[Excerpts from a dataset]
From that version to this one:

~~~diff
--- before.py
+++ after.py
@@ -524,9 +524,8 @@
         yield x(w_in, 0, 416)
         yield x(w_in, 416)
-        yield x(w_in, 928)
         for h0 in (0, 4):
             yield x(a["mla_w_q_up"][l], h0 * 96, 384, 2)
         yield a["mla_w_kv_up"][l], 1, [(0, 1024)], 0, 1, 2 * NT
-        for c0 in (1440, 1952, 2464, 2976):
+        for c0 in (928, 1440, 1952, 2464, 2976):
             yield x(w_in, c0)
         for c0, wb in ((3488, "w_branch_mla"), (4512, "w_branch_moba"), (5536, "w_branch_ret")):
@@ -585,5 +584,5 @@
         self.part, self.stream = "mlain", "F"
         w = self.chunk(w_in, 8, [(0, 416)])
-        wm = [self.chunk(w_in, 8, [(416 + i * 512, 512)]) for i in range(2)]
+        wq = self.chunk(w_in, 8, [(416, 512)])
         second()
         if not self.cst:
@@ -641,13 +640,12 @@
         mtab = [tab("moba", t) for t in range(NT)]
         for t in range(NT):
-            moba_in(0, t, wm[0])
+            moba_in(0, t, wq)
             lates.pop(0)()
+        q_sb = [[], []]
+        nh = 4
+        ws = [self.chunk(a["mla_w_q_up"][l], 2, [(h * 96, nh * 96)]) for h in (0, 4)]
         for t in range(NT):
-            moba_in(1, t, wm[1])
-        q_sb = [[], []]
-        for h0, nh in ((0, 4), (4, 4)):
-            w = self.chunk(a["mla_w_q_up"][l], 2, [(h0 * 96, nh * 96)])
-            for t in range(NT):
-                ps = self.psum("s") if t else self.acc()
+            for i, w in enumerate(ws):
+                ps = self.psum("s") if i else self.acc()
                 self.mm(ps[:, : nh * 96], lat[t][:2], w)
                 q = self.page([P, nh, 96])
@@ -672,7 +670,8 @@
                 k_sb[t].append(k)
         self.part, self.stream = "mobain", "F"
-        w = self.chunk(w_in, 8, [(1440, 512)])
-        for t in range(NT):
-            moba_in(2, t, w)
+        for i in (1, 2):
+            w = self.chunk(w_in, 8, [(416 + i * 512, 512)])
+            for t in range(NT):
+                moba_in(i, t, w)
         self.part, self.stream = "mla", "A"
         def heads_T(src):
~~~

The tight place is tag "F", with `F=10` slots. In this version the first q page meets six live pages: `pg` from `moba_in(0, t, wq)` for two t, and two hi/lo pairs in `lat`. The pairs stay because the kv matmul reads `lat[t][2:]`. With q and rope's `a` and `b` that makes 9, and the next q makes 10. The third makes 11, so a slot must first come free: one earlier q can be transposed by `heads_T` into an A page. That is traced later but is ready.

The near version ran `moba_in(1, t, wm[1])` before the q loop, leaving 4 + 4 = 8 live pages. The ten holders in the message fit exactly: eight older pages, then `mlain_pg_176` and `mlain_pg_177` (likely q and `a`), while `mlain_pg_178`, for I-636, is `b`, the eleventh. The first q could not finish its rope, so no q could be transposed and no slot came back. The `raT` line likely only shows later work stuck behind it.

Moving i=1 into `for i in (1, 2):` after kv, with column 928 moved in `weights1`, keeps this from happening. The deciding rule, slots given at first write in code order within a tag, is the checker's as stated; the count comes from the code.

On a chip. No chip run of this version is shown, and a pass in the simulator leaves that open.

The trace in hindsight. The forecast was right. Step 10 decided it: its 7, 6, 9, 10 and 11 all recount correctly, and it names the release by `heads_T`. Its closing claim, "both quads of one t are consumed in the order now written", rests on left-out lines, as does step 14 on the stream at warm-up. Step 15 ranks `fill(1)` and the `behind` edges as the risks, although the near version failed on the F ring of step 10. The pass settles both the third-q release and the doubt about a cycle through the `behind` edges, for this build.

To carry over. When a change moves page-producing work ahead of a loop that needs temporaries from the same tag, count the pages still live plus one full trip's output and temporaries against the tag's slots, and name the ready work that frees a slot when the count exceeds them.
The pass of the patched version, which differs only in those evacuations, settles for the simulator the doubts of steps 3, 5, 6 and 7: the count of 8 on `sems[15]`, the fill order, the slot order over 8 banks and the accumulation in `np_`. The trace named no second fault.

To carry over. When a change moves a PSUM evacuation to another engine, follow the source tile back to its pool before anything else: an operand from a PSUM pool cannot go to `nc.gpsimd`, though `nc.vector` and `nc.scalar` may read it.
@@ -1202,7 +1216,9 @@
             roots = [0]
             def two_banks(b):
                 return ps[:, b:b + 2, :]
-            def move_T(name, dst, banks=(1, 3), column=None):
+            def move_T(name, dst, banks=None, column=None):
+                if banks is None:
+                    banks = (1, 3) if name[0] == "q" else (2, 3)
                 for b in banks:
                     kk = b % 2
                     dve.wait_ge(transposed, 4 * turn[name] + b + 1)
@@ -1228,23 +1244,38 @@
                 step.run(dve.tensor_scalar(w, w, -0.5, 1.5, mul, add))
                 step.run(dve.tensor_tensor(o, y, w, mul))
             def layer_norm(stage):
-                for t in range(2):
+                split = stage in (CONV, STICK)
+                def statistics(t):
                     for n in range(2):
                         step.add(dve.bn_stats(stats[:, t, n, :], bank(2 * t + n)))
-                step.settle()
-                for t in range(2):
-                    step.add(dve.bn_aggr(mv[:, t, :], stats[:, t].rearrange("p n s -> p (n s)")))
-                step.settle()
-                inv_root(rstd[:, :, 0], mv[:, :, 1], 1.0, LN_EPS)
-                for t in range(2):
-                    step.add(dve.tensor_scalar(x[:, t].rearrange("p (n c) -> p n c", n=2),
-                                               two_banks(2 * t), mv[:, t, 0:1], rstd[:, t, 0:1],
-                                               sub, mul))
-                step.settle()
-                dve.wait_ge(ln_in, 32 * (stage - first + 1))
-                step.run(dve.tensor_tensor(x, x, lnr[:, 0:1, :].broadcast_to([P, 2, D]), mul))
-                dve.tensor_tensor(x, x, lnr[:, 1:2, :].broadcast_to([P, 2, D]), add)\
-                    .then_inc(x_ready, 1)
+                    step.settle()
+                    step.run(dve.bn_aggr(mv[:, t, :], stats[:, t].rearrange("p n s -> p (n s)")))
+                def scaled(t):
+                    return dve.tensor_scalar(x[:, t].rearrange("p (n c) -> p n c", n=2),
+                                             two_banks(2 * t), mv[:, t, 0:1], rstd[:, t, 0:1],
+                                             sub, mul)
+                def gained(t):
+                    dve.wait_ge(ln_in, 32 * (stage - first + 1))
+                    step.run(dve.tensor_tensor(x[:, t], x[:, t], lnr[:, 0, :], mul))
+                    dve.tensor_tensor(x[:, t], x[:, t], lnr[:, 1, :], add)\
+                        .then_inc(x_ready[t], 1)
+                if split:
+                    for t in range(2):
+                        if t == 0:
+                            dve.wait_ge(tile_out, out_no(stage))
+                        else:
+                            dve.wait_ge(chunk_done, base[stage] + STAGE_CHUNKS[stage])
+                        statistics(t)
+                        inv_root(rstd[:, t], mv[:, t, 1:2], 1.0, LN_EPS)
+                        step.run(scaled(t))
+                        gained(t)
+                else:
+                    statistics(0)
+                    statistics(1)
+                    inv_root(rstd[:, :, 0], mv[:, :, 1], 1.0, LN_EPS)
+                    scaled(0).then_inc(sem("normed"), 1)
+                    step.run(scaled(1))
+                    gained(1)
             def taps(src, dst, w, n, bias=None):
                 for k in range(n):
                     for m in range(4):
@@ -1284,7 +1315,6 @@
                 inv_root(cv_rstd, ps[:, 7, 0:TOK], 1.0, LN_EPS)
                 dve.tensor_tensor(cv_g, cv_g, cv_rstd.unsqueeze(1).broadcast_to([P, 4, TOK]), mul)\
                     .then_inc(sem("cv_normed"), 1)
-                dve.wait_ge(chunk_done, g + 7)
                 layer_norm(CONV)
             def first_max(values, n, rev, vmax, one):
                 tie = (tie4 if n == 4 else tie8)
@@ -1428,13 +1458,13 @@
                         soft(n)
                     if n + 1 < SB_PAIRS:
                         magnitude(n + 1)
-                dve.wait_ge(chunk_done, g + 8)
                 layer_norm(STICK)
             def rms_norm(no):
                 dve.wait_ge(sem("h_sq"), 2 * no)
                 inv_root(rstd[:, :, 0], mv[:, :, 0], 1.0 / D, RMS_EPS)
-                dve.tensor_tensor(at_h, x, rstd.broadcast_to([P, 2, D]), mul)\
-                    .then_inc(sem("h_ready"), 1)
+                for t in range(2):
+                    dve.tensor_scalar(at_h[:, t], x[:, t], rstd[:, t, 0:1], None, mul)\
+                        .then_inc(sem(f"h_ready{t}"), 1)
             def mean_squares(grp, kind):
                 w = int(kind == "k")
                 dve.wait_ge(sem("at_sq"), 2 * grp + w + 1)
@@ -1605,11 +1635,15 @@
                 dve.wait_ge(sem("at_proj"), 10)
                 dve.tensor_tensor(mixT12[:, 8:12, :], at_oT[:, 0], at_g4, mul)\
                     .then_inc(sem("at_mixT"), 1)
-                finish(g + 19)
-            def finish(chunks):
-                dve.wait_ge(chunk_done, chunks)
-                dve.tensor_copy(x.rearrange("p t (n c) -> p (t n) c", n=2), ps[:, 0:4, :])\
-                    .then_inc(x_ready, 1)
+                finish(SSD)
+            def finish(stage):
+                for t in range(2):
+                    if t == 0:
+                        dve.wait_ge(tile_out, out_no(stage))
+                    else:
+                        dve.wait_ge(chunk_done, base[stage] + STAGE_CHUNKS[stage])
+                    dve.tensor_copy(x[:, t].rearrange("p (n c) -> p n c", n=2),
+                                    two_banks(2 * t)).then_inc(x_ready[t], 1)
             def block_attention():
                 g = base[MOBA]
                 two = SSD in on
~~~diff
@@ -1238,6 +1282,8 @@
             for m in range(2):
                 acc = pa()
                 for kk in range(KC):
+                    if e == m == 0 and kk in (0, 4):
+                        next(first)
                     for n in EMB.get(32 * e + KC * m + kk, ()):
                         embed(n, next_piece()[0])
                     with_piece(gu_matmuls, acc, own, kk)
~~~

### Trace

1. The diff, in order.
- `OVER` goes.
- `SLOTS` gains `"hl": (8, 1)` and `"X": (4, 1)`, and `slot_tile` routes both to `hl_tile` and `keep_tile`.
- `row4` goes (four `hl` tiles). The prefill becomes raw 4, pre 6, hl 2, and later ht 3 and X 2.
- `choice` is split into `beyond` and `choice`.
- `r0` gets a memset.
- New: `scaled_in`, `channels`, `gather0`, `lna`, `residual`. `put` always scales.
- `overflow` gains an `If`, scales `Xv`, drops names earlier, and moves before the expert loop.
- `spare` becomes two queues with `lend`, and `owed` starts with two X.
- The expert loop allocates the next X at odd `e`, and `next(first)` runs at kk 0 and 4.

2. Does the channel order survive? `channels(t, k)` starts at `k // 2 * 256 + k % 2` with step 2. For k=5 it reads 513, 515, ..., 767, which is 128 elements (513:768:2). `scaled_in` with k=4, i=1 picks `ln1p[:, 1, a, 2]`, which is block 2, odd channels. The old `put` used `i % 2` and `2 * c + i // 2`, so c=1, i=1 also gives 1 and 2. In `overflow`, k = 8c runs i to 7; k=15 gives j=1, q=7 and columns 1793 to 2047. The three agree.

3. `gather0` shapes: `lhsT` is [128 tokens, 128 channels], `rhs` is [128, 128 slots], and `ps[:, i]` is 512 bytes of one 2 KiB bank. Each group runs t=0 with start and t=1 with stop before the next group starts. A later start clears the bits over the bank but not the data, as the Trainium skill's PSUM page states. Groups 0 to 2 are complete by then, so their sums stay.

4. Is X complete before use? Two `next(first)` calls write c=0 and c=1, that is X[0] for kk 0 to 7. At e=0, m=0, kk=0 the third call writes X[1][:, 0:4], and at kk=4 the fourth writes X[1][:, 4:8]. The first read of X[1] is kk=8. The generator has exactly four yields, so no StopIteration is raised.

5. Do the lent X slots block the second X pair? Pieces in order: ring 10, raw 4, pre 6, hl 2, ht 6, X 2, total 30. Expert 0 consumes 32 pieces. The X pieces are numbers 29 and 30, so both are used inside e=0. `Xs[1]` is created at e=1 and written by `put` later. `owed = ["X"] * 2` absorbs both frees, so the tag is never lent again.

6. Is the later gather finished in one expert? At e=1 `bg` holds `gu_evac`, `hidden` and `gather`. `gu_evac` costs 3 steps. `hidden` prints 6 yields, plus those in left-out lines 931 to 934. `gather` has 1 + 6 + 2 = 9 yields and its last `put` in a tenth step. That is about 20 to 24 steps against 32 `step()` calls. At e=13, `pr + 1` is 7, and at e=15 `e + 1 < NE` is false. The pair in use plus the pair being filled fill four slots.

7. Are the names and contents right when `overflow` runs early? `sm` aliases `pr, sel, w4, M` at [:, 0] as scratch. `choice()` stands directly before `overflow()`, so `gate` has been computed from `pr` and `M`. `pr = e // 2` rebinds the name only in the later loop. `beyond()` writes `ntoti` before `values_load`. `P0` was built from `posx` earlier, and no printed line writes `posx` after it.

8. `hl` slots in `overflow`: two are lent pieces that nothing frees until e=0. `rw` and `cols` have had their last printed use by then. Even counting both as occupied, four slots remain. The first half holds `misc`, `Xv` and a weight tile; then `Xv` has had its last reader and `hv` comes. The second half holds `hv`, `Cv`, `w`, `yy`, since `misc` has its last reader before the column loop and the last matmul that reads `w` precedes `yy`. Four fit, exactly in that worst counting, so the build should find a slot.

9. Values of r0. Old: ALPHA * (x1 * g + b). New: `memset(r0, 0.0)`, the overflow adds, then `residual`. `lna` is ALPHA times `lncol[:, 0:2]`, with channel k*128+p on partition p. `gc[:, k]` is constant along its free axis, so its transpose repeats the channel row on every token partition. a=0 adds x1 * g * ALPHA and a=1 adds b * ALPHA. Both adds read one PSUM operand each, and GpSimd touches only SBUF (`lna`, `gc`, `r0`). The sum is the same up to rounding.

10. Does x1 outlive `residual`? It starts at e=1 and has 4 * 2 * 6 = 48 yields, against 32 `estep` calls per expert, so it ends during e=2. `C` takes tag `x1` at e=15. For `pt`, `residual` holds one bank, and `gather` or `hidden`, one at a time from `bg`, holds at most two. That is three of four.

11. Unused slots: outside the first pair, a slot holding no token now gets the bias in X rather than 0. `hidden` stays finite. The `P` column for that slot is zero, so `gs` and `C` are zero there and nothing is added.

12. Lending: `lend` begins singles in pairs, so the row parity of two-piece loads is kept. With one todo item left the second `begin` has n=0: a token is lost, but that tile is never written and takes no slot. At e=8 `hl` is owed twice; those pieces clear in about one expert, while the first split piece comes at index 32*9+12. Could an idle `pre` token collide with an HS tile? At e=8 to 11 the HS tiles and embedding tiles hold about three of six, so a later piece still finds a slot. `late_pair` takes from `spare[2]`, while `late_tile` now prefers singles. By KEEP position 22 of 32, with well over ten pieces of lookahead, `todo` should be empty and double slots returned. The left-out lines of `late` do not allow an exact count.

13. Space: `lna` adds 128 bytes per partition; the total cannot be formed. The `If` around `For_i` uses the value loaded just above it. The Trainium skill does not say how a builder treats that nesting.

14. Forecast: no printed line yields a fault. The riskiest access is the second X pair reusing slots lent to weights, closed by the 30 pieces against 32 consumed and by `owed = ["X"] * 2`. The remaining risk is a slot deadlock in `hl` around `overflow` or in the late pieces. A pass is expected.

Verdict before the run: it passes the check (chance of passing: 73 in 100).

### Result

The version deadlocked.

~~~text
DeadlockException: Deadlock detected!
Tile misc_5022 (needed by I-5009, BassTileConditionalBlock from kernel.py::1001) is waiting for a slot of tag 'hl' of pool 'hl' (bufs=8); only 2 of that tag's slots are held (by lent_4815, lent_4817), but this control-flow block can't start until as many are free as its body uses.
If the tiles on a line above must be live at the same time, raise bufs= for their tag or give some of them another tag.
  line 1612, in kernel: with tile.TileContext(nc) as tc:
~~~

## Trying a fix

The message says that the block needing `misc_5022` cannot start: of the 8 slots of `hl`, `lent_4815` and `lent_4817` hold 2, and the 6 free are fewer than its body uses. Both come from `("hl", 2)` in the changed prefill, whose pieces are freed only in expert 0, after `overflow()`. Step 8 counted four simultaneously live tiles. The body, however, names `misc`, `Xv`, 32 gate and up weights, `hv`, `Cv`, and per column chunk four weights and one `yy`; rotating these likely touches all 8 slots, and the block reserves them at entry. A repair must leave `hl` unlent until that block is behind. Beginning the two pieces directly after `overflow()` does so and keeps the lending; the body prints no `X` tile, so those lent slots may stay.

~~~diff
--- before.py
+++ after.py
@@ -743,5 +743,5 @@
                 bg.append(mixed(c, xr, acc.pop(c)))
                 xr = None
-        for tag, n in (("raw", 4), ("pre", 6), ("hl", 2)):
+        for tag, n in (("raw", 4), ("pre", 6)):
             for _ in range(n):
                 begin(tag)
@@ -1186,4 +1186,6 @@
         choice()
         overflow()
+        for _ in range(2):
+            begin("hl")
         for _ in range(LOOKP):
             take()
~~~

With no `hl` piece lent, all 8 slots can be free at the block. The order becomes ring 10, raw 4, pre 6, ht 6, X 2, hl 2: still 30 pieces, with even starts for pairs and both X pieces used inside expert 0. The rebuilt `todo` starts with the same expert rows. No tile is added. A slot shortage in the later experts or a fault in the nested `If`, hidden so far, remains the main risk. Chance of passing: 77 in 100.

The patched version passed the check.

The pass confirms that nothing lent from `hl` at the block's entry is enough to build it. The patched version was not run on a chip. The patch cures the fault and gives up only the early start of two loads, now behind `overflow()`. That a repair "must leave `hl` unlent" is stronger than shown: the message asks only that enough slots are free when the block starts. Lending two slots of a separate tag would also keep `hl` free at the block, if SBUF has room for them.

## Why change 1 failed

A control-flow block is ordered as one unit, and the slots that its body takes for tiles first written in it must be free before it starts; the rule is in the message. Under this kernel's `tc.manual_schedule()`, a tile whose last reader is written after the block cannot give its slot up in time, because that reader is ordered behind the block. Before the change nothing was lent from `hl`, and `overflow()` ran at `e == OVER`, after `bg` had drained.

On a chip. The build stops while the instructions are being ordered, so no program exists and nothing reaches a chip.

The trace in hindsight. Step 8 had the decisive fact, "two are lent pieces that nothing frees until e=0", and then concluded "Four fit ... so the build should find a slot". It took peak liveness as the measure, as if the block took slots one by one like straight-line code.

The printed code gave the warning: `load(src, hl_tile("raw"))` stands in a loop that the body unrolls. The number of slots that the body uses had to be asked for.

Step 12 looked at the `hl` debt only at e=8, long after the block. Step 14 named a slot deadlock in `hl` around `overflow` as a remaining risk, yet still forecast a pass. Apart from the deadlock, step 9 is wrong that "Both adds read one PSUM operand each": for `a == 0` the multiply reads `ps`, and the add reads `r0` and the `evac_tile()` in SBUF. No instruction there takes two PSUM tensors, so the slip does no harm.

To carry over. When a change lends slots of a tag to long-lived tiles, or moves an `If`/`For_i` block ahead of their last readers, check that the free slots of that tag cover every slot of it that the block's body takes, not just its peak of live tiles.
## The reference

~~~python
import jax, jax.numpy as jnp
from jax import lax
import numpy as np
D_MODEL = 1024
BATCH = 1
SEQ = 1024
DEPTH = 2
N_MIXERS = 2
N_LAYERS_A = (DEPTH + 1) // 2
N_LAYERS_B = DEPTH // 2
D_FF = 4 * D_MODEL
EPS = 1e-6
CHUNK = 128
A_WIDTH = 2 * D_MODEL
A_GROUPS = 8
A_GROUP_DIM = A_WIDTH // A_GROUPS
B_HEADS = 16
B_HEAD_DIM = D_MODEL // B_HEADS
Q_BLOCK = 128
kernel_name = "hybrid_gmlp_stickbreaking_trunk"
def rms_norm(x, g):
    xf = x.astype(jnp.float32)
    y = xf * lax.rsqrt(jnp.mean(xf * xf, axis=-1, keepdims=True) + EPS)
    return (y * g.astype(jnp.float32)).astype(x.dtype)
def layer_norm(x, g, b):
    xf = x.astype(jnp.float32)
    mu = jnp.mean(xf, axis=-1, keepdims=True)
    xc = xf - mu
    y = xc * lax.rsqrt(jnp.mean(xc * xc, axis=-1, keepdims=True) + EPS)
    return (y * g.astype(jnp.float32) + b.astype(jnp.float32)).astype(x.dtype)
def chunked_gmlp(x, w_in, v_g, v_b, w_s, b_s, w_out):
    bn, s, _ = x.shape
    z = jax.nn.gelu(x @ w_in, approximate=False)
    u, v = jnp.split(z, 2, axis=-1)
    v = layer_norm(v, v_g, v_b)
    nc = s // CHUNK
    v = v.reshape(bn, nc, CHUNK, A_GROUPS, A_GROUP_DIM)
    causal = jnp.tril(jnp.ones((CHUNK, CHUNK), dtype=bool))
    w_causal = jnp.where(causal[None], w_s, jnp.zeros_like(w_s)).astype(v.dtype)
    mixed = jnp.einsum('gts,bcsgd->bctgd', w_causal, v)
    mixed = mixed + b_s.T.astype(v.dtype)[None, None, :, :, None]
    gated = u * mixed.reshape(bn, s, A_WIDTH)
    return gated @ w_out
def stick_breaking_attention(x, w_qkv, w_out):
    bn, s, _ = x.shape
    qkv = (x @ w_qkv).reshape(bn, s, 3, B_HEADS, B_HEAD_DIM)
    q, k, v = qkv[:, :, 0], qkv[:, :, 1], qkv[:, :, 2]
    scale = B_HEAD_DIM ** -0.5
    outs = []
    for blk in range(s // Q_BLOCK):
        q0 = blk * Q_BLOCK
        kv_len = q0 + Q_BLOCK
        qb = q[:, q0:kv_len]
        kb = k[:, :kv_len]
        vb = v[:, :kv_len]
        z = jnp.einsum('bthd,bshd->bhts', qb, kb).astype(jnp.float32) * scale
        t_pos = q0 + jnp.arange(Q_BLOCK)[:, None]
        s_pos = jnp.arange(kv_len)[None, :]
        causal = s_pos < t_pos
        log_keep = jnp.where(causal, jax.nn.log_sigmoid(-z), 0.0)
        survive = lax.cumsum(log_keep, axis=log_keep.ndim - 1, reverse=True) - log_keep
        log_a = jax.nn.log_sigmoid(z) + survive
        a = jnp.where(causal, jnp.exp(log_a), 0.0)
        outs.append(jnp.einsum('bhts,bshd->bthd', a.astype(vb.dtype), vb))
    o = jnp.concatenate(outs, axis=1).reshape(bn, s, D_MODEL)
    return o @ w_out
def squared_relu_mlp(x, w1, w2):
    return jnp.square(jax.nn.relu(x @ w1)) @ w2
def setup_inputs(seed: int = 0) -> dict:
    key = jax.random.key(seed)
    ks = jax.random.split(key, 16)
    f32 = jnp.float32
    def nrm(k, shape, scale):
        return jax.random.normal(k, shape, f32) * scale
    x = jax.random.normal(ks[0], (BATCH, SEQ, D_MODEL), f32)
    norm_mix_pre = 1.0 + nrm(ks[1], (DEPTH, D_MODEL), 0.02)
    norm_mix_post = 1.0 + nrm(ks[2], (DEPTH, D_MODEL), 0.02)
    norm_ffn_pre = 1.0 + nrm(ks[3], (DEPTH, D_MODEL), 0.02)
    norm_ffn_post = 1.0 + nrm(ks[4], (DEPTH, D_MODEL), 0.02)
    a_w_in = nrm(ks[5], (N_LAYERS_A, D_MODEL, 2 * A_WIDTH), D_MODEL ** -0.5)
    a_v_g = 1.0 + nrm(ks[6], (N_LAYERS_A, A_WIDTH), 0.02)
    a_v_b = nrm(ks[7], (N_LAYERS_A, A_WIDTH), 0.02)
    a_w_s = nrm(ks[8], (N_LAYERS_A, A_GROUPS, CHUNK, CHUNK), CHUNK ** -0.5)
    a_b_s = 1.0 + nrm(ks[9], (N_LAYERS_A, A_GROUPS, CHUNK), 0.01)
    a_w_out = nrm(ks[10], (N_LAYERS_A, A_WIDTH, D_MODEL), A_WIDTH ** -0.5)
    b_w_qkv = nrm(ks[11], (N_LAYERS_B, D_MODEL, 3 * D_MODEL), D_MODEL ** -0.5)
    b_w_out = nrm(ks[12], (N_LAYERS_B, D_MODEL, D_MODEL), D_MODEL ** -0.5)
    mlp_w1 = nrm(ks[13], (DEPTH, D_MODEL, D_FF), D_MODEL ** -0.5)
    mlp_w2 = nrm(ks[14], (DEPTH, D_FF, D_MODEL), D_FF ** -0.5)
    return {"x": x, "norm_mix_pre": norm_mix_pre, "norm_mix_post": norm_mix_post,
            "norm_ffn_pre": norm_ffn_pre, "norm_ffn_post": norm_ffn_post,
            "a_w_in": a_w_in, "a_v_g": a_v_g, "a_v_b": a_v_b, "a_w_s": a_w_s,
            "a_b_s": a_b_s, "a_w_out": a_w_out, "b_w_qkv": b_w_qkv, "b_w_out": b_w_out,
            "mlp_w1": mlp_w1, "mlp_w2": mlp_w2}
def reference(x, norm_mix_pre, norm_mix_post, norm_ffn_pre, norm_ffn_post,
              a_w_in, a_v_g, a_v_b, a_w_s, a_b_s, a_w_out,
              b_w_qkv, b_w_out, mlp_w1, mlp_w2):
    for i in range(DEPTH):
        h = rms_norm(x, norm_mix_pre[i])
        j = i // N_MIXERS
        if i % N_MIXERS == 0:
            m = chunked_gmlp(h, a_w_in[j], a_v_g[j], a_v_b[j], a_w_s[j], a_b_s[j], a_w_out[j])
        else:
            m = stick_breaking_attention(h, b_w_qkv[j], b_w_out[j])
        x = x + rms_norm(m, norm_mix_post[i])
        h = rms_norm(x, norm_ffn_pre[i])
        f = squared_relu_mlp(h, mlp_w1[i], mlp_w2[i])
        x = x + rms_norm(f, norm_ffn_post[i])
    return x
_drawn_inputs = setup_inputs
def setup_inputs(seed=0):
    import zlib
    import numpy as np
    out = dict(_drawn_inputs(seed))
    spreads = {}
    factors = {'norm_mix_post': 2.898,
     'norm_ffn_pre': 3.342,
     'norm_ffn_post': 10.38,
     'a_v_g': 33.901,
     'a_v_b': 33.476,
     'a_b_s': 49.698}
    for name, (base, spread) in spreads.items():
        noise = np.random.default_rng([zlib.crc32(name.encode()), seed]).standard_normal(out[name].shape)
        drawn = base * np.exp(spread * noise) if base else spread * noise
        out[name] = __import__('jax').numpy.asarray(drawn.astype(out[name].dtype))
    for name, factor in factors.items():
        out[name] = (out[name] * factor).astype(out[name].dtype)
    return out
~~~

■ **WHAT THE TASK REQUIRES**
Copy every line above that holds the word "memset".

■ **TASK RESPONSE**
- `r0` gets a memset.
9. Values of r0. Old: ALPHA * (x1 * g + b). New: `memset(r0, 0.0)`, the overflow adds, then `residual`. `lna` is ALPHA times `lncol[:, 0:2]`, with channel k*128+p on partition p. `gc[:, k]` is constant along its free axis, so its transpose repeats the channel row on every token partition. a=0 adds x1 * g * ALPHA and a=1 adds b * ALPHA. Both adds read one PSUM operand each, and GpSimd touches only SBUF (`lna`, `gc`, `r0`). The sum is the same up to rounding.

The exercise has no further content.